### Description of the task
Read the lines below, and copy any that contain the string "ACTIVATE".

(Data excerpts)
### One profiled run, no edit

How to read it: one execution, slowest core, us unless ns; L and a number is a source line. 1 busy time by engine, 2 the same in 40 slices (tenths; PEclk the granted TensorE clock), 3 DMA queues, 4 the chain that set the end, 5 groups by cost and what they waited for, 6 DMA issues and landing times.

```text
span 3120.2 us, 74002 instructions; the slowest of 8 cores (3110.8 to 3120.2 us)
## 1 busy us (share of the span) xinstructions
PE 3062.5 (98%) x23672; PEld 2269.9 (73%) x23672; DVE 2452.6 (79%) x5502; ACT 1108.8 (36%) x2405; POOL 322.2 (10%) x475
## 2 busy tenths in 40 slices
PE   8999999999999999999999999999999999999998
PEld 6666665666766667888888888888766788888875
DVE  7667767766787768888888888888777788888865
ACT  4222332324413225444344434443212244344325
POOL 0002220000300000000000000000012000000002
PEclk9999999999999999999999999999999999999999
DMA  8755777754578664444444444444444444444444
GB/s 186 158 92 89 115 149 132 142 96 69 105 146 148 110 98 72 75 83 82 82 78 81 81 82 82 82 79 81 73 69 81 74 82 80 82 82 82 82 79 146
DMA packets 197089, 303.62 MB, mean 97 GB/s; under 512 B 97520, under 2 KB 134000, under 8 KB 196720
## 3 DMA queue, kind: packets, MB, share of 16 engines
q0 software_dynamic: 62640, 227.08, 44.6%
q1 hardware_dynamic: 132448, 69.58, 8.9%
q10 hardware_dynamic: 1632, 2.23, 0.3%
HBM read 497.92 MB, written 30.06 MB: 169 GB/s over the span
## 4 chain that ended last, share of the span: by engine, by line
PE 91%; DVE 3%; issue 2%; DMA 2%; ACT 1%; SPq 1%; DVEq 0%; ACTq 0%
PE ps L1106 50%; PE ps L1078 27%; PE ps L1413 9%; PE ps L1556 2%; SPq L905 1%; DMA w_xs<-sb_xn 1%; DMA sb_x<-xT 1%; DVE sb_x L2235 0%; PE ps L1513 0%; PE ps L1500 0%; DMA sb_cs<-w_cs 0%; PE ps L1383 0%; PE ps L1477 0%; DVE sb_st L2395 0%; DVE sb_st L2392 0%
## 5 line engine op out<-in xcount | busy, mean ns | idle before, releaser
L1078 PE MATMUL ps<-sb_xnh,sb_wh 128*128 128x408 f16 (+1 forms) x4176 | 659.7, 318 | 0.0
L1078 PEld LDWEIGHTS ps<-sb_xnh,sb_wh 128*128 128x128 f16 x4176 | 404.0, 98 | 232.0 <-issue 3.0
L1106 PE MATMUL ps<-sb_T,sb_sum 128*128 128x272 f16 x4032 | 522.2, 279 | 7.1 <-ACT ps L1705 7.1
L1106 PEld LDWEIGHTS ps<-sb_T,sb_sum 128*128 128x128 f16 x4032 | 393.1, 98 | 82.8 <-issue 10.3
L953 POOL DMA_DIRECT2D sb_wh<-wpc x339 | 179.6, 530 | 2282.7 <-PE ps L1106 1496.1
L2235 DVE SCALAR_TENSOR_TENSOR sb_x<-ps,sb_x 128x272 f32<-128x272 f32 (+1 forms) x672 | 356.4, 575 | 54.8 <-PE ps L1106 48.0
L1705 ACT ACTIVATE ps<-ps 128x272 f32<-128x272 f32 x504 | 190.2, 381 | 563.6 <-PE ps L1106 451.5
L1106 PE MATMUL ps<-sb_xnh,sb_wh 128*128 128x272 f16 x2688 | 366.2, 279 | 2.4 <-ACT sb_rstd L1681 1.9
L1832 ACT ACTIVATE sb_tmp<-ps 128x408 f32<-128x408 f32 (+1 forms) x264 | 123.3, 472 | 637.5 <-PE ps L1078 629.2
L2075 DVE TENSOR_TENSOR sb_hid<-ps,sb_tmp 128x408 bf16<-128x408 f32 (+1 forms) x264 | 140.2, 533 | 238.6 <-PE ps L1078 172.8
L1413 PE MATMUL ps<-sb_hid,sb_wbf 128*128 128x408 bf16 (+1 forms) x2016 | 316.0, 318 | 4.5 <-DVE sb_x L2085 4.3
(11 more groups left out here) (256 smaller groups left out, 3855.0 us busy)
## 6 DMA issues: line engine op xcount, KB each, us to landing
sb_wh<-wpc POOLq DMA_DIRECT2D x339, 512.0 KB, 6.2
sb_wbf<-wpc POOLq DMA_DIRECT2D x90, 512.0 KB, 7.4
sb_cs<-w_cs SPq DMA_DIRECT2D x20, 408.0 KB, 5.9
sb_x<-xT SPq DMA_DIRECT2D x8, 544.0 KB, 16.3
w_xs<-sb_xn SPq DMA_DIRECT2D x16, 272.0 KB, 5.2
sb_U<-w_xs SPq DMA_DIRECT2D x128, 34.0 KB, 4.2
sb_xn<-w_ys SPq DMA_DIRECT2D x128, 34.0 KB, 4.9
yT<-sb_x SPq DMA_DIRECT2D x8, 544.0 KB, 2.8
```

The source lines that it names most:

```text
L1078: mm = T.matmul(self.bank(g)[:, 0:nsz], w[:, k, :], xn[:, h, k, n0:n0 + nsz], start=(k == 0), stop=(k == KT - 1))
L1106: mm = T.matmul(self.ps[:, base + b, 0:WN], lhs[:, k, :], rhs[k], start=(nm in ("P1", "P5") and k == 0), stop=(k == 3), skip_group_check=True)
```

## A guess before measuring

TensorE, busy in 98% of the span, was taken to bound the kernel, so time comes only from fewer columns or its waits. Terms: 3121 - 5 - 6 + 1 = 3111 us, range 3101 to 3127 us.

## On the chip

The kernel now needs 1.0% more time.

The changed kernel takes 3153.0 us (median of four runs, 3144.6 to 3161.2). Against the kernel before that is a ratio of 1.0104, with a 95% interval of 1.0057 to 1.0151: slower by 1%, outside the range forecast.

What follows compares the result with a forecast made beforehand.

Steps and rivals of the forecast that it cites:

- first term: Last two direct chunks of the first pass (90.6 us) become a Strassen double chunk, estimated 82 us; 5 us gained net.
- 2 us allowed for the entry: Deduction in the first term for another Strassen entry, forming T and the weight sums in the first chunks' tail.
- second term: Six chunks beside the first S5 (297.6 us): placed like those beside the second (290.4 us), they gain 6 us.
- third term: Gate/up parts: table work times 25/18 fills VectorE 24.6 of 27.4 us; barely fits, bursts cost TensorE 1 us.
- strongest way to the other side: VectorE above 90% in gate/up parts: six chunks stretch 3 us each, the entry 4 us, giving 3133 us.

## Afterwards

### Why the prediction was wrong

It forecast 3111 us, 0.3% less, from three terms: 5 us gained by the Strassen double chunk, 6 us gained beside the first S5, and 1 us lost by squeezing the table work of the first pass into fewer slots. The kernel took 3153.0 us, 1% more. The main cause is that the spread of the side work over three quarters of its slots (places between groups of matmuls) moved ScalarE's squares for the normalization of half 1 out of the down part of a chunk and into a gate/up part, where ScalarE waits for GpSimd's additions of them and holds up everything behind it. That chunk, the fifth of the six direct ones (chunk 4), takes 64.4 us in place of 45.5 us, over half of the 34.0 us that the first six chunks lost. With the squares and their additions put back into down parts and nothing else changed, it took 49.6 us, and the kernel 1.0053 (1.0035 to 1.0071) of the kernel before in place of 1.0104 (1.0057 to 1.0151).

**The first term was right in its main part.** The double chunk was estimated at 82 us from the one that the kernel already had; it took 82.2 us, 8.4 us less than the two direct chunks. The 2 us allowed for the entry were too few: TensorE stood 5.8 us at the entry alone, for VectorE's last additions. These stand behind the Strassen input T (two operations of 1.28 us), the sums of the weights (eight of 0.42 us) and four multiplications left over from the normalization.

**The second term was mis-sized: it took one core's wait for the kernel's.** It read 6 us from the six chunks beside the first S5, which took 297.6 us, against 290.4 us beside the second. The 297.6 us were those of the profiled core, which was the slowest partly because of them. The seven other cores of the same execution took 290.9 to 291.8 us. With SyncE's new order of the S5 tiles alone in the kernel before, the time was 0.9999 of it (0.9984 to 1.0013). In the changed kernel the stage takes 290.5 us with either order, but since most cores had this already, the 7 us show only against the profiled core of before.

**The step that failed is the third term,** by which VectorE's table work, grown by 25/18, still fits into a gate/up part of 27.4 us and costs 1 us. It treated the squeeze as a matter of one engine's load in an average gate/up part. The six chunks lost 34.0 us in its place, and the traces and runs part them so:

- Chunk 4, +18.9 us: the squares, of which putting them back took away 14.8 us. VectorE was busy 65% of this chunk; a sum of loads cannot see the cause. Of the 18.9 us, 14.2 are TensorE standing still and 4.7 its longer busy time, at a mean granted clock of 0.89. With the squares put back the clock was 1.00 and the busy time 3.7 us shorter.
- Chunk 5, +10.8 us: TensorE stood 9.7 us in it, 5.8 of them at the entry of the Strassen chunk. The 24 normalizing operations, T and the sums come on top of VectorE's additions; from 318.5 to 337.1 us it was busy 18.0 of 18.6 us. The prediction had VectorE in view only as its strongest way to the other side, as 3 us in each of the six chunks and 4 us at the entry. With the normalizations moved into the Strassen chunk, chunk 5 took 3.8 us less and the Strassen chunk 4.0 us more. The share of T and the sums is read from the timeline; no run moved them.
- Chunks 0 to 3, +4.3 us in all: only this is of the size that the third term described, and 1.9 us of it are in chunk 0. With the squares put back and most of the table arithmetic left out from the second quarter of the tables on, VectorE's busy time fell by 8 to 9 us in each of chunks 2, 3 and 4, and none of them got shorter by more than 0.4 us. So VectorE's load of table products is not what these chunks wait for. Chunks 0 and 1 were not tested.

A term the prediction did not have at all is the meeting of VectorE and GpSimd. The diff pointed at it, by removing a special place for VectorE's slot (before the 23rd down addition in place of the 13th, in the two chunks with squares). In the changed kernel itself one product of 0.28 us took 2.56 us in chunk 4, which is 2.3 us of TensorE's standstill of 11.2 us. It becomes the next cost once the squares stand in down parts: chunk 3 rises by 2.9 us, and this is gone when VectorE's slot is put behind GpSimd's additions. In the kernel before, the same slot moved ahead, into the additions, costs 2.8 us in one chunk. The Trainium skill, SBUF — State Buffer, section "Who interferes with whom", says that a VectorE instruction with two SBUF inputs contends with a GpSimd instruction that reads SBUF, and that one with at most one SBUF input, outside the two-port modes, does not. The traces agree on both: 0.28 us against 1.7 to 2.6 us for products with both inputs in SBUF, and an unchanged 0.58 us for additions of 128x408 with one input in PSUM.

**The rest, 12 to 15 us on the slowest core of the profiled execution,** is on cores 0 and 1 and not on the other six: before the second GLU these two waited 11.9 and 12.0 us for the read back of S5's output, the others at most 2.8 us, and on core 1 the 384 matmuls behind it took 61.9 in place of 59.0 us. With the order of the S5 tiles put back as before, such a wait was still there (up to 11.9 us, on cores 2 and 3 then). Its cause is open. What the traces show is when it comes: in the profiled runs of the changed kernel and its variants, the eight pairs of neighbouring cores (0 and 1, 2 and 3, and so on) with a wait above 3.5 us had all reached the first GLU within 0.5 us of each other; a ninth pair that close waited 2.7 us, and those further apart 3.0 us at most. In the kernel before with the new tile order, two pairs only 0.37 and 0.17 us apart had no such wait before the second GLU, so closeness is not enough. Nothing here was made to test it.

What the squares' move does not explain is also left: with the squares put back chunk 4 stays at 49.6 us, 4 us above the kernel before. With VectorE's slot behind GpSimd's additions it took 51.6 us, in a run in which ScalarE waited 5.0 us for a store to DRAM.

### Exercise solution
L1705 ACT ACTIVATE ps<-ps 128x272 f32<-128x272 f32 x504 | 190.2, 381 | 563.6 <-PE ps L1106 451.5
L1832 ACT ACTIVATE sb_tmp<-ps 128x408 f32<-128x408 f32 (+1 forms) x264 | 123.3, 472 | 637.5 <-PE ps L1078 629.2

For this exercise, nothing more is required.